_Work item:_
Your task is to write out exactly the lines from the line containing "- A 512-column" through the end of the records, inclusive at both ends.

________________________________________

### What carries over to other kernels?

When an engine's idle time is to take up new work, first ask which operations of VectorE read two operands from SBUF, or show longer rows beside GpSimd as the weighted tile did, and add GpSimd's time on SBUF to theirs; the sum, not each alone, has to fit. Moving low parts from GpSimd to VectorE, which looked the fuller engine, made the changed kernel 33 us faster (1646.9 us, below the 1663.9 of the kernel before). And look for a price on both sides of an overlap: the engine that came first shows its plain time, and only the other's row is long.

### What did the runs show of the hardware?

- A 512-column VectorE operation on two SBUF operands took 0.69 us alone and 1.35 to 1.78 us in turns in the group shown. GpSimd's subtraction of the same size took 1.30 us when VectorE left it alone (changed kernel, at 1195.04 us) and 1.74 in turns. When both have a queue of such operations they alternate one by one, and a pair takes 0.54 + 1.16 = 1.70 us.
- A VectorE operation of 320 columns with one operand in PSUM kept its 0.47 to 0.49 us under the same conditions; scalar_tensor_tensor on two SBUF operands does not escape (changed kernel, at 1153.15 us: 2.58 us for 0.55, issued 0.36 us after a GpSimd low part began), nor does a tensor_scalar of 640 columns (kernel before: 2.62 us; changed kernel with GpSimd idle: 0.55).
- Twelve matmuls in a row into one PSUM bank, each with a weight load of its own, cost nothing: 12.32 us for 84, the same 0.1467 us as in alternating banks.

________________________________________

_Task result:_
- A 512-column VectorE operation on two SBUF operands took 0.69 us alone and 1.35 to 1.78 us in turns in the group shown. GpSimd's subtraction of the same size took 1.30 us when VectorE left it alone (changed kernel, at 1195.04 us) and 1.74 in turns. When both have a queue of such operations they alternate one by one, and a pair takes 0.54 + 1.16 = 1.70 us.
- A VectorE operation of 320 columns with one operand in PSUM kept its 0.47 to 0.49 us under the same conditions; scalar_tensor_tensor on two SBUF operands does not escape (changed kernel, at 1153.15 us: 2.58 us for 0.55, issued 0.36 us after a GpSimd low part began), nor does a tensor_scalar of 640 columns (kernel before: 2.62 us; changed kernel with GpSimd idle: 0.55).
- Twelve matmuls in a row into one PSUM bank, each with a weight load of its own, cost nothing: 12.32 us for 84, the same 0.1467 us as in alternating banks.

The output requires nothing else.